PROVIDED MATERIAL —
#####
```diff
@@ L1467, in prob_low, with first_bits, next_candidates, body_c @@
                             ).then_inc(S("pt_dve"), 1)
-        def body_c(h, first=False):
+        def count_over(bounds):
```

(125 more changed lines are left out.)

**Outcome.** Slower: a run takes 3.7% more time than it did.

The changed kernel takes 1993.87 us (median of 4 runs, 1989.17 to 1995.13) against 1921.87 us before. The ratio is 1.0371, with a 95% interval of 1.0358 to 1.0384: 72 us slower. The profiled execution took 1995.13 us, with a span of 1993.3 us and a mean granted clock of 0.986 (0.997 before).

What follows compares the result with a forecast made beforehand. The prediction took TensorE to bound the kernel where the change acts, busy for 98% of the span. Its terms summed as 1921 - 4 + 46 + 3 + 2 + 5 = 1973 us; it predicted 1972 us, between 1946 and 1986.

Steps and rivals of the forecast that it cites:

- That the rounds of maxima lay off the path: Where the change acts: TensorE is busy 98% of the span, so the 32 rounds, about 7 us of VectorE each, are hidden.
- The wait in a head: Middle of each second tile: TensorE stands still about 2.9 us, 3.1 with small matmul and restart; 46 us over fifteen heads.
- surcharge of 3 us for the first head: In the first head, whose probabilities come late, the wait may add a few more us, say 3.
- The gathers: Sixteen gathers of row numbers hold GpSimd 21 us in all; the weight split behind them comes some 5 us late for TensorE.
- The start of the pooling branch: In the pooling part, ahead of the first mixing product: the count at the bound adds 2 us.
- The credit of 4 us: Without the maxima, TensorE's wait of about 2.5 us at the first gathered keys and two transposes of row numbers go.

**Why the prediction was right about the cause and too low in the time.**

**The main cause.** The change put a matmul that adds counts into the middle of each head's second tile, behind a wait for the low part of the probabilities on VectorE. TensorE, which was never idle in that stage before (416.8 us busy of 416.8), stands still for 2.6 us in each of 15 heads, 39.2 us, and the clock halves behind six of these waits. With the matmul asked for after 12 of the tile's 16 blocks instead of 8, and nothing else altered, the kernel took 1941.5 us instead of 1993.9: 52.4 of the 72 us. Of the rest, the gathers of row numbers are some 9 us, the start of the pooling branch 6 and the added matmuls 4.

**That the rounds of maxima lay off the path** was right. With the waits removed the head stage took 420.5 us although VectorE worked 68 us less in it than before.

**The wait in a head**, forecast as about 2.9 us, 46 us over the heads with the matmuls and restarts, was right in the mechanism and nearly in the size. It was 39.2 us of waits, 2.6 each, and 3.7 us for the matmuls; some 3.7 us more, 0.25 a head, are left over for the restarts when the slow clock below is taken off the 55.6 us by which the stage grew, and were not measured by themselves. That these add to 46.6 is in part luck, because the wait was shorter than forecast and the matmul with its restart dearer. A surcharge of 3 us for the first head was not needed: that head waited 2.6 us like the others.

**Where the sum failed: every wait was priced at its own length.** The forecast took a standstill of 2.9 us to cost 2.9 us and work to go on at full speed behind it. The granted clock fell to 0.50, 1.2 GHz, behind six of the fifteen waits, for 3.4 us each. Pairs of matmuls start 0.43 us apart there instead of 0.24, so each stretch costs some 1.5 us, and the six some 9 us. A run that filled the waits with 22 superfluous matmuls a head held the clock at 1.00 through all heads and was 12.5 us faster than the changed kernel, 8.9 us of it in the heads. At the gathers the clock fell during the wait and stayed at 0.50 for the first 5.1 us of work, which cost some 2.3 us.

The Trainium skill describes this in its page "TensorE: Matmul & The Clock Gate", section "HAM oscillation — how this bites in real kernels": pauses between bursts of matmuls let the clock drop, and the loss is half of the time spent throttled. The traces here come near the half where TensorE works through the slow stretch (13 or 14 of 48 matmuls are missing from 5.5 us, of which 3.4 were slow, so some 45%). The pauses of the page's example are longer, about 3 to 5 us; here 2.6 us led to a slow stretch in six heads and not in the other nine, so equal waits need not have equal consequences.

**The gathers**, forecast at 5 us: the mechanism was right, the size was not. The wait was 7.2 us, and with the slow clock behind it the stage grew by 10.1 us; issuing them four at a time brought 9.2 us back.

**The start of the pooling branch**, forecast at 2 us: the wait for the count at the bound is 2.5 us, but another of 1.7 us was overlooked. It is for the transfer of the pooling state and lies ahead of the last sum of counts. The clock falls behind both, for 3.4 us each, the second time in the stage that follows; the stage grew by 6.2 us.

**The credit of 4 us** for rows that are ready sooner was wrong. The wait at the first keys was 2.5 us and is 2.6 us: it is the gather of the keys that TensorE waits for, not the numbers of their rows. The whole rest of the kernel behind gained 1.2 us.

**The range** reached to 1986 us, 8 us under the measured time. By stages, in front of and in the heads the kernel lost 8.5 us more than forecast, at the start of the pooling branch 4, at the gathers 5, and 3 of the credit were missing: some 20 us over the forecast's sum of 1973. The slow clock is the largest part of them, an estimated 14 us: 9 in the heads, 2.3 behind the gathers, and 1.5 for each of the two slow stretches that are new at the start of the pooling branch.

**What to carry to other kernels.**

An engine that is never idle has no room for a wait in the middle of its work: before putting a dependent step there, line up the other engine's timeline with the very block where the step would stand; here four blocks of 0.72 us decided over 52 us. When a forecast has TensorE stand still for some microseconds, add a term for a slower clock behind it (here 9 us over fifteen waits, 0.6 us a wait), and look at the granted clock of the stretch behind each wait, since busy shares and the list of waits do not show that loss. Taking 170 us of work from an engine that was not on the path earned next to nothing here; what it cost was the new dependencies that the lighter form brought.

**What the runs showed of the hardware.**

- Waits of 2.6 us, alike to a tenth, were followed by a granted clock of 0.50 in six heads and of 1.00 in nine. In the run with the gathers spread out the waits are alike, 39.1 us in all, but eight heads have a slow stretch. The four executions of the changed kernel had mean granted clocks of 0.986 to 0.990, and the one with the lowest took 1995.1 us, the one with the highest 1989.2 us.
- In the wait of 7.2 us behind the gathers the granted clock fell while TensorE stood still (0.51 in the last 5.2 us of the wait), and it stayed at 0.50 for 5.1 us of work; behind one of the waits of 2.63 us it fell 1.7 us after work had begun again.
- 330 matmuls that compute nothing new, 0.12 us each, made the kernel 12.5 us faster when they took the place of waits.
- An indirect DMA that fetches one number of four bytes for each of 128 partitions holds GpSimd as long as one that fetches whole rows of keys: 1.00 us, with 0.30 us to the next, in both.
#####
ACTIVITY — From the listing above, return every line that carries the string "size".

FINISHED EXERCISE —
**The wait in a head**, forecast as about 2.9 us, 46 us over the heads with the matmuls and restarts, was right in the mechanism and nearly in the size. It was 39.2 us of waits, 2.6 each, and 3.7 us for the matmuls; some 3.7 us more, 0.25 a head, are left over for the restarts when the slow clock below is taken off the 55.6 us by which the stage grew, and were not measured by themselves. That these add to 46.6 is in part luck, because the wait was shorter than forecast and the matmul with its restart dearer. A surcharge of 3 us for the first head was not needed: that head waited 2.6 us like the others.
**The gathers**, forecast at 5 us: the mechanism was right, the size was not. The wait was 7.2 us, and with the slow clock behind it the stage grew by 10.1 us; issuing them four at a time brought 9.2 us back.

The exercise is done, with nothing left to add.